(EXERCISE MATERIAL begins)

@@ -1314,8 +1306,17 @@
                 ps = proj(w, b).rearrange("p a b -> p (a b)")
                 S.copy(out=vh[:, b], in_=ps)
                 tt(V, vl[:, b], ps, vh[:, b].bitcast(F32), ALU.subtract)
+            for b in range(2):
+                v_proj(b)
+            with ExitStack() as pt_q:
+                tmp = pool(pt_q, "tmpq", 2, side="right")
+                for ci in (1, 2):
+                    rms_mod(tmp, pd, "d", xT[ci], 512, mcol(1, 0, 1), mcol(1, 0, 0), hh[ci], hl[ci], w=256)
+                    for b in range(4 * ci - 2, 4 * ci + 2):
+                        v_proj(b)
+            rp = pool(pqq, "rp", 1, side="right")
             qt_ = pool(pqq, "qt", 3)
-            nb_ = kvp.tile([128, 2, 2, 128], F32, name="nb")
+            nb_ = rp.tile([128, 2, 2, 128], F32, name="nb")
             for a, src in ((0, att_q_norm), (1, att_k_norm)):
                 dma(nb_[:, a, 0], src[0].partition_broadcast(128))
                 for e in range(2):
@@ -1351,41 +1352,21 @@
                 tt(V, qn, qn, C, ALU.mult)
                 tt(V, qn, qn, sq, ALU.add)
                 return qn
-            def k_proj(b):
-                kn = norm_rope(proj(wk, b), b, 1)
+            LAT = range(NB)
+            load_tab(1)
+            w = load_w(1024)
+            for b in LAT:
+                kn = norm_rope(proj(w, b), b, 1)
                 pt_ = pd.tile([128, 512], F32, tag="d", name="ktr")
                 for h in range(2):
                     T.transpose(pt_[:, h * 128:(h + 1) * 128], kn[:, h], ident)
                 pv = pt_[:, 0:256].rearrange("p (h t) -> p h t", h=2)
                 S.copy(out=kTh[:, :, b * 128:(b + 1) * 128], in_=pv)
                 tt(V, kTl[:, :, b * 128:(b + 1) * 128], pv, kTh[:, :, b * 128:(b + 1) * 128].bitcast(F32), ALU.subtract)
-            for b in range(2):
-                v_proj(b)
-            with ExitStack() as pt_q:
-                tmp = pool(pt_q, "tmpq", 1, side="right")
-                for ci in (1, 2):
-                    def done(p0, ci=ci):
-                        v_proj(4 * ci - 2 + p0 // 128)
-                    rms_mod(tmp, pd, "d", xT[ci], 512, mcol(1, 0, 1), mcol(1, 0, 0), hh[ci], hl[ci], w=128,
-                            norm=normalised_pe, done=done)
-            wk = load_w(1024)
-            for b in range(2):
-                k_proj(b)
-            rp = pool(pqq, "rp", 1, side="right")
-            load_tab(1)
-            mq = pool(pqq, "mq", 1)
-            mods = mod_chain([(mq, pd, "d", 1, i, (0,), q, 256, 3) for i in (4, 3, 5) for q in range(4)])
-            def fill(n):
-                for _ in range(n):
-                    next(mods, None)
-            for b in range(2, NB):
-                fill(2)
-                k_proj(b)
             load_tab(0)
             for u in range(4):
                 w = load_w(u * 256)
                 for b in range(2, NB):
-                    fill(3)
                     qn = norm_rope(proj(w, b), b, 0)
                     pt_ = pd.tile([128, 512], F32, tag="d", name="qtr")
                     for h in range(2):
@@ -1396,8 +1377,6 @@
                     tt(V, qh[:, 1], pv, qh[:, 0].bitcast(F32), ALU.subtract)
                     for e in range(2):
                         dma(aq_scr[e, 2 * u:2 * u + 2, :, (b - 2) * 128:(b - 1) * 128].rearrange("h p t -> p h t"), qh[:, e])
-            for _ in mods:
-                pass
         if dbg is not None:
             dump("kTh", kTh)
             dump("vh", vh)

(EXERCISE MATERIAL ends)

• YOUR OBJECTIVE: What you return should be the lines from the beginning of the records through the one that contains "for a, src in", repeated exactly and with no additions.

• ANSWER TO THE EXERCISE:
@@ -1314,8 +1306,17 @@
                 ps = proj(w, b).rearrange("p a b -> p (a b)")
                 S.copy(out=vh[:, b], in_=ps)
                 tt(V, vl[:, b], ps, vh[:, b].bitcast(F32), ALU.subtract)
+            for b in range(2):
+                v_proj(b)
+            with ExitStack() as pt_q:
+                tmp = pool(pt_q, "tmpq", 2, side="right")
+                for ci in (1, 2):
+                    rms_mod(tmp, pd, "d", xT[ci], 512, mcol(1, 0, 1), mcol(1, 0, 0), hh[ci], hl[ci], w=256)
+                    for b in range(4 * ci - 2, 4 * ci + 2):
+                        v_proj(b)
+            rp = pool(pqq, "rp", 1, side="right")
             qt_ = pool(pqq, "qt", 3)
-            nb_ = kvp.tile([128, 2, 2, 128], F32, name="nb")
+            nb_ = rp.tile([128, 2, 2, 128], F32, name="nb")
             for a, src in ((0, att_q_norm), (1, att_k_norm)):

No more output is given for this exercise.